* YOUR TASK
Which lines of the listing below contain the word "issues"? Copy each of them.

** Opening PROVIDED DATA block **

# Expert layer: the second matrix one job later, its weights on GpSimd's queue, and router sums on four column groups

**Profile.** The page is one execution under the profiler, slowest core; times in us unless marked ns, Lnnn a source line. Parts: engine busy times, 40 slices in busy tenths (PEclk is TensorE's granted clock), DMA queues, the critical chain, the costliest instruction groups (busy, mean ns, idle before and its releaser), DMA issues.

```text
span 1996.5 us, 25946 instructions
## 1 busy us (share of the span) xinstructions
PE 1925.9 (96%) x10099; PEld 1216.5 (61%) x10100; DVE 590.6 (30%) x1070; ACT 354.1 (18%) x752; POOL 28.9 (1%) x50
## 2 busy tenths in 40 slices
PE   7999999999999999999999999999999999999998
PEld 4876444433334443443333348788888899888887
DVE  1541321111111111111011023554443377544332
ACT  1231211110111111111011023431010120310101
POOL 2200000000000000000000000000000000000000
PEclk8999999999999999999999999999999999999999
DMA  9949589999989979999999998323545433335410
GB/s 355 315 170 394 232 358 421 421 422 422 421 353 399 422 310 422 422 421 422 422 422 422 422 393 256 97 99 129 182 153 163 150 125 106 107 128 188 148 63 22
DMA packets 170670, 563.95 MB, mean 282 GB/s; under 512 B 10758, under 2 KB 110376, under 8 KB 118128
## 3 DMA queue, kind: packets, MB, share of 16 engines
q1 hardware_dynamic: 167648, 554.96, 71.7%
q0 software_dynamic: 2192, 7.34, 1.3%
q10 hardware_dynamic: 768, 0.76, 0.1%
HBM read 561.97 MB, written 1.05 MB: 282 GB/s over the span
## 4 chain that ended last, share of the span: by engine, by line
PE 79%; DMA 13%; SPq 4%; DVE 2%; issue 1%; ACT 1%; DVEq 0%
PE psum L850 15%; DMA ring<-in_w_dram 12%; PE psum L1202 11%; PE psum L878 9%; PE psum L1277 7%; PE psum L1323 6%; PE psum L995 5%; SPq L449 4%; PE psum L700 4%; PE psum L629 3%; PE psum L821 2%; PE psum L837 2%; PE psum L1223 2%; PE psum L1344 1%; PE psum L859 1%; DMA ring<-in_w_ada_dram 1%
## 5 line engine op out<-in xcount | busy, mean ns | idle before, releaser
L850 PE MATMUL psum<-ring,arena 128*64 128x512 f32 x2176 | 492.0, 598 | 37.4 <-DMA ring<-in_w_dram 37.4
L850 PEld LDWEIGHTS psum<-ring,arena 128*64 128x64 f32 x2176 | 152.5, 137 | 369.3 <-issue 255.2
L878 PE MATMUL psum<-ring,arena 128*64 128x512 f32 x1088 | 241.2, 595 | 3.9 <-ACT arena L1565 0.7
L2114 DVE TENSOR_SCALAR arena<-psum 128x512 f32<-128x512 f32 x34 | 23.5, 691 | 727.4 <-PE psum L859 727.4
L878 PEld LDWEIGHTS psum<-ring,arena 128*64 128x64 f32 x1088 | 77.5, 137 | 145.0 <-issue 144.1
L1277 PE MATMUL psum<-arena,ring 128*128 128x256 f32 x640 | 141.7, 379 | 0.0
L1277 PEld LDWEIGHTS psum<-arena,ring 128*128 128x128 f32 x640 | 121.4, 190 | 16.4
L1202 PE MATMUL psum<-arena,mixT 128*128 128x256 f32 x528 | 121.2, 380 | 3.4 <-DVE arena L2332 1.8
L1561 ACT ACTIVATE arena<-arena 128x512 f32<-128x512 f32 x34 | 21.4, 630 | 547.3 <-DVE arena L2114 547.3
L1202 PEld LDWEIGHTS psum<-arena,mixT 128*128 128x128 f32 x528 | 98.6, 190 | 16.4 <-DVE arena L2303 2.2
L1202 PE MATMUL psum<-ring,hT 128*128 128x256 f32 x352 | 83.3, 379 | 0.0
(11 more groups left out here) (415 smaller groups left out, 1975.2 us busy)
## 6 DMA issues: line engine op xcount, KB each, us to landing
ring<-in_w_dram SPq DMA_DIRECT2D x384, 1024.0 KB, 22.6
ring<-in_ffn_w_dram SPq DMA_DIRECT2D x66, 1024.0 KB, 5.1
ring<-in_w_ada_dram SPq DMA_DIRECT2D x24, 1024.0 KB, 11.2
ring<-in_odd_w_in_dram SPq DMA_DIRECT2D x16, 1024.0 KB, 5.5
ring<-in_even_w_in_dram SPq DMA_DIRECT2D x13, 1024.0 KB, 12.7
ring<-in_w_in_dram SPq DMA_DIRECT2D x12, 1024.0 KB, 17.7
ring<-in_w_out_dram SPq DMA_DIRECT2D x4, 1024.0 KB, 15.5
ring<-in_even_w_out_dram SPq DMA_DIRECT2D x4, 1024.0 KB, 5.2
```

** Closing PROVIDED DATA block **

* TASK RESPONSE
**Profile.** The page is one execution under the profiler, slowest core; times in us unless marked ns, Lnnn a source line. Parts: engine busy times, 40 slices in busy tenths (PEclk is TensorE's granted clock), DMA queues, the critical chain, the costliest instruction groups (busy, mean ns, idle before and its releaser), DMA issues.
## 6 DMA issues: line engine op xcount, KB each, us to landing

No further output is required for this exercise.